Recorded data
━━━━━━━━━━━━━━━━━━━━━━━━━━━━━━

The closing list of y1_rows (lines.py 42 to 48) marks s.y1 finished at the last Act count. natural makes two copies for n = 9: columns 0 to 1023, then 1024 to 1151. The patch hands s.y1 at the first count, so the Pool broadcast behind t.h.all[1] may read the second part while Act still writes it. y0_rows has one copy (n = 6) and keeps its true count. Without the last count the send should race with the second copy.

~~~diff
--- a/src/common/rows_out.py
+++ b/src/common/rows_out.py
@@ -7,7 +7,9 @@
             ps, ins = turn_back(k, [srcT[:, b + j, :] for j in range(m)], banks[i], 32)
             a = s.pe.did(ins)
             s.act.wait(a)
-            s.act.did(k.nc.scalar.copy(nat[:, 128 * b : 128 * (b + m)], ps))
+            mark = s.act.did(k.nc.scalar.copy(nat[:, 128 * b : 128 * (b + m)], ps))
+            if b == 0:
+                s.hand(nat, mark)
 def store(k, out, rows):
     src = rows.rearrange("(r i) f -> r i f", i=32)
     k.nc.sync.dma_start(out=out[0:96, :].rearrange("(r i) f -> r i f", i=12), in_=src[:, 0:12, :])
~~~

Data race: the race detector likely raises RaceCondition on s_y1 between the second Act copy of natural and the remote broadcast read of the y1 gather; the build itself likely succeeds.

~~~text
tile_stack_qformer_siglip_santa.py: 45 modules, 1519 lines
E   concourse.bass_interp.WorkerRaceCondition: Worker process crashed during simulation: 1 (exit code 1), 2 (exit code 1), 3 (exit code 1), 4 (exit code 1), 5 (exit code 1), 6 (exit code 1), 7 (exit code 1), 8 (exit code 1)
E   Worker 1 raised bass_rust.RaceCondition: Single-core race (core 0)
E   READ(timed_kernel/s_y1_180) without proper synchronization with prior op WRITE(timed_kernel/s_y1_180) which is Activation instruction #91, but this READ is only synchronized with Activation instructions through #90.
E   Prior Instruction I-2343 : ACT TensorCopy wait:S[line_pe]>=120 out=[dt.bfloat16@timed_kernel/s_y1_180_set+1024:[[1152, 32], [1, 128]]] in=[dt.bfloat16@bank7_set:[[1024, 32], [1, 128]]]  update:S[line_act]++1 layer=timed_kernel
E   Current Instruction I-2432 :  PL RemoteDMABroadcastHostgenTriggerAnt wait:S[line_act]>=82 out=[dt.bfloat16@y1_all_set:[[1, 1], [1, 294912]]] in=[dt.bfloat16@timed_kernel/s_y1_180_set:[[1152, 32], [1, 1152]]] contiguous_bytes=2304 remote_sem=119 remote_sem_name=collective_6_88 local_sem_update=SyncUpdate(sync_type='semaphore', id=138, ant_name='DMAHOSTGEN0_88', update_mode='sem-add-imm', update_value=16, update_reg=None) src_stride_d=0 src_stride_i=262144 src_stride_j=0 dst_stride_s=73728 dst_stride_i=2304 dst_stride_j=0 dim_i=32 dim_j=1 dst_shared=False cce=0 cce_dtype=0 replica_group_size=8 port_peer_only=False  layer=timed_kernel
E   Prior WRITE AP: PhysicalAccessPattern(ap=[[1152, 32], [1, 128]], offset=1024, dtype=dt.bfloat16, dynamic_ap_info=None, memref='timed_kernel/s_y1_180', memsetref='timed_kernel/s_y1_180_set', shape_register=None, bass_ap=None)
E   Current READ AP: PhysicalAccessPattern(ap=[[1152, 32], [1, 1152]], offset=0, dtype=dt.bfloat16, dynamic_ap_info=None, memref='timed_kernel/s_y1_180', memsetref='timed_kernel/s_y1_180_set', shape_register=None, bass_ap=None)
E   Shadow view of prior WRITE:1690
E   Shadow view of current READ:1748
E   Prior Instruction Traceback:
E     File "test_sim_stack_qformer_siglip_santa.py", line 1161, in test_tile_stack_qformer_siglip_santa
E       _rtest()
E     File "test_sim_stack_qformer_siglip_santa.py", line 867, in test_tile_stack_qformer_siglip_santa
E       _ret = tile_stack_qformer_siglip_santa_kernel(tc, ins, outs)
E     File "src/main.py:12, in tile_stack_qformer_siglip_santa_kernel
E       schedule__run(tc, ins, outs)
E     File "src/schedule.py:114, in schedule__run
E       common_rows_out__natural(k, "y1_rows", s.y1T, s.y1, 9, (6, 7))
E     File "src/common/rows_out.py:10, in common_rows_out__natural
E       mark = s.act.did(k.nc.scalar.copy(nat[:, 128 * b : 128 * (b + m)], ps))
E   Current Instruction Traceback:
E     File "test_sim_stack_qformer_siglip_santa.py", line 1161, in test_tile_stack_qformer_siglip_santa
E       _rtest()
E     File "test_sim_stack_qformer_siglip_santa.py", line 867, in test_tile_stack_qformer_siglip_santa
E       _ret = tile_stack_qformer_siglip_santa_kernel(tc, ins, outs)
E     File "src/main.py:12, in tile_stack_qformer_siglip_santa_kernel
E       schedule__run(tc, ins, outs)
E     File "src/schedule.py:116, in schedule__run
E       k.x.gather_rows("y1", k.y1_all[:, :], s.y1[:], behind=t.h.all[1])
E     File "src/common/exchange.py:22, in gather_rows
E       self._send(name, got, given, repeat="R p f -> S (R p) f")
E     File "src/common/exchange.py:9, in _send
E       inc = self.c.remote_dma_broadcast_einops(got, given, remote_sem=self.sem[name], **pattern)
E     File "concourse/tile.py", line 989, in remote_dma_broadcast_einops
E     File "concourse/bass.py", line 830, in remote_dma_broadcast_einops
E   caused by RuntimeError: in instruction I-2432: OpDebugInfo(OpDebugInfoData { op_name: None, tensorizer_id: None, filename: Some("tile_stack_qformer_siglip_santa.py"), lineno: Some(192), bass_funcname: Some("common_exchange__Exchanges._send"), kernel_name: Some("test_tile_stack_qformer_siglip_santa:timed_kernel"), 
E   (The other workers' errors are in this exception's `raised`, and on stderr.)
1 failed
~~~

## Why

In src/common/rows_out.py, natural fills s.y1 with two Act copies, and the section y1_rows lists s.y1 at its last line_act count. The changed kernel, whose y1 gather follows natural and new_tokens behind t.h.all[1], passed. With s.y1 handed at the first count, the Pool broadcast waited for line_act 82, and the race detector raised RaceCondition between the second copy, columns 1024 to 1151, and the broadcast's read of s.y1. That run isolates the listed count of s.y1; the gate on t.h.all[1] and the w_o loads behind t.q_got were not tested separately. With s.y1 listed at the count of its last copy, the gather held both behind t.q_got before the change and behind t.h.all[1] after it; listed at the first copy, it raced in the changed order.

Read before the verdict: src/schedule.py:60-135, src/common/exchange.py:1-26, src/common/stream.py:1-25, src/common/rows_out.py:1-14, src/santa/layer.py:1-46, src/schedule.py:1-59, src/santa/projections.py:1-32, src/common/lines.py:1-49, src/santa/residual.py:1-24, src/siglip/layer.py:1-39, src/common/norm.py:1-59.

━━━━━━━━━━━━━━━━━━━━━━━━━━━━━━

▶ [ASSIGNMENT] The entries shown above should be duplicated exactly.

▶ [YOUR RESPONSE]
The closing list of y1_rows (lines.py 42 to 48) marks s.y1 finished at the last Act count. natural makes two copies for n = 9: columns 0 to 1023, then 1024 to 1151. The patch hands s.y1 at the first count, so the Pool broadcast behind t.h.all[1] may read the second part while Act still writes it. y0_rows has one copy (n = 6) and keeps its true count. Without the last count the send should race with the second copy.

~~~diff
--- a/src/common/rows_out.py
+++ b/src/common/rows_out.py
@@ -7,7 +7,9 @@
             ps, ins = turn_back(k, [srcT[:, b + j, :] for j in range(m)], banks[i], 32)
             a = s.pe.did(ins)
             s.act.wait(a)
-            s.act.did(k.nc.scalar.copy(nat[:, 128 * b : 128 * (b + m)], ps))
+            mark = s.act.did(k.nc.scalar.copy(nat[:, 128 * b : 128 * (b + m)], ps))
+            if b == 0:
+                s.hand(nat, mark)
 def store(k, out, rows):
     src = rows.rearrange("(r i) f -> r i f", i=32)
     k.nc.sync.dma_start(out=out[0:96, :].rearrange("(r i) f -> r i f", i=12), in_=src[:, 0:12, :])
~~~

Data race: the race detector likely raises RaceCondition on s_y1 between the second Act copy of natural and the remote broadcast read of the y1 gather; the build itself likely succeeds.

~~~text
tile_stack_qformer_siglip_santa.py: 45 modules, 1519 lines
E   concourse.bass_interp.WorkerRaceCondition: Worker process crashed during simulation: 1 (exit code 1), 2 (exit code 1), 3 (exit code 1), 4 (exit code 1), 5 (exit code 1), 6 (exit code 1), 7 (exit code 1), 8 (exit code 1)
E   Worker 1 raised bass_rust.RaceCondition: Single-core race (core 0)
E   READ(timed_kernel/s_y1_180) without proper synchronization with prior op WRITE(timed_kernel/s_y1_180) which is Activation instruction #91, but this READ is only synchronized with Activation instructions through #90.
E   Prior Instruction I-2343 : ACT TensorCopy wait:S[line_pe]>=120 out=[dt.bfloat16@timed_kernel/s_y1_180_set+1024:[[1152, 32], [1, 128]]] in=[dt.bfloat16@bank7_set:[[1024, 32], [1, 128]]]  update:S[line_act]++1 layer=timed_kernel
E   Current Instruction I-2432 :  PL RemoteDMABroadcastHostgenTriggerAnt wait:S[line_act]>=82 out=[dt.bfloat16@y1_all_set:[[1, 1], [1, 294912]]] in=[dt.bfloat16@timed_kernel/s_y1_180_set:[[1152, 32], [1, 1152]]] contiguous_bytes=2304 remote_sem=119 remote_sem_name=collective_6_88 local_sem_update=SyncUpdate(sync_type='semaphore', id=138, ant_name='DMAHOSTGEN0_88', update_mode='sem-add-imm', update_value=16, update_reg=None) src_stride_d=0 src_stride_i=262144 src_stride_j=0 dst_stride_s=73728 dst_stride_i=2304 dst_stride_j=0 dim_i=32 dim_j=1 dst_shared=False cce=0 cce_dtype=0 replica_group_size=8 port_peer_only=False  layer=timed_kernel
E   Prior WRITE AP: PhysicalAccessPattern(ap=[[1152, 32], [1, 128]], offset=1024, dtype=dt.bfloat16, dynamic_ap_info=None, memref='timed_kernel/s_y1_180', memsetref='timed_kernel/s_y1_180_set', shape_register=None, bass_ap=None)
E   Current READ AP: PhysicalAccessPattern(ap=[[1152, 32], [1, 1152]], offset=0, dtype=dt.bfloat16, dynamic_ap_info=None, memref='timed_kernel/s_y1_180', memsetref='timed_kernel/s_y1_180_set', shape_register=None, bass_ap=None)
E   Shadow view of prior WRITE:1690
E   Shadow view of current READ:1748
E   Prior Instruction Traceback:
E     File "test_sim_stack_qformer_siglip_santa.py", line 1161, in test_tile_stack_qformer_siglip_santa
E       _rtest()
E     File "test_sim_stack_qformer_siglip_santa.py", line 867, in test_tile_stack_qformer_siglip_santa
E       _ret = tile_stack_qformer_siglip_santa_kernel(tc, ins, outs)
E     File "src/main.py:12, in tile_stack_qformer_siglip_santa_kernel
E       schedule__run(tc, ins, outs)
E     File "src/schedule.py:114, in schedule__run
E       common_rows_out__natural(k, "y1_rows", s.y1T, s.y1, 9, (6, 7))
E     File "src/common/rows_out.py:10, in common_rows_out__natural
E       mark = s.act.did(k.nc.scalar.copy(nat[:, 128 * b : 128 * (b + m)], ps))
E   Current Instruction Traceback:
E     File "test_sim_stack_qformer_siglip_santa.py", line 1161, in test_tile_stack_qformer_siglip_santa
E       _rtest()
E     File "test_sim_stack_qformer_siglip_santa.py", line 867, in test_tile_stack_qformer_siglip_santa
E       _ret = tile_stack_qformer_siglip_santa_kernel(tc, ins, outs)
E     File "src/main.py:12, in tile_stack_qformer_siglip_santa_kernel
E       schedule__run(tc, ins, outs)
E     File "src/schedule.py:116, in schedule__run
E       k.x.gather_rows("y1", k.y1_all[:, :], s.y1[:], behind=t.h.all[1])
E     File "src/common/exchange.py:22, in gather_rows
E       self._send(name, got, given, repeat="R p f -> S (R p) f")
E     File "src/common/exchange.py:9, in _send
E       inc = self.c.remote_dma_broadcast_einops(got, given, remote_sem=self.sem[name], **pattern)
E     File "concourse/tile.py", line 989, in remote_dma_broadcast_einops
E     File "concourse/bass.py", line 830, in remote_dma_broadcast_einops
E   caused by RuntimeError: in instruction I-2432: OpDebugInfo(OpDebugInfoData { op_name: None, tensorizer_id: None, filename: Some("tile_stack_qformer_siglip_santa.py"), lineno: Some(192), bass_funcname: Some("common_exchange__Exchanges._send"), kernel_name: Some("test_tile_stack_qformer_siglip_santa:timed_kernel"), 
E   (The other workers' errors are in this exception's `raised`, and on stderr.)
1 failed
~~~

## Why

In src/common/rows_out.py, natural fills s.y1 with two Act copies, and the section y1_rows lists s.y1 at its last line_act count. The changed kernel, whose y1 gather follows natural and new_tokens behind t.h.all[1], passed. With s.y1 handed at the first count, the Pool broadcast waited for line_act 82, and the race detector raised RaceCondition between the second copy, columns 1024 to 1151, and the broadcast's read of s.y1. That run isolates the listed count of s.y1; the gate on t.h.all[1] and the w_o loads behind t.q_got were not tested separately. With s.y1 listed at the count of its last copy, the gather held both behind t.q_got before the change and behind t.h.all[1] after it; listed at the first copy, it raced in the changed order.

Read before the verdict: src/schedule.py:60-135, src/common/exchange.py:1-26, src/common/stream.py:1-25, src/common/rows_out.py:1-14, src/santa/layer.py:1-46, src/schedule.py:1-59, src/santa/projections.py:1-32, src/common/lines.py:1-49, src/santa/residual.py:1-24, src/siglip/layer.py:1-39, src/common/norm.py:1-59.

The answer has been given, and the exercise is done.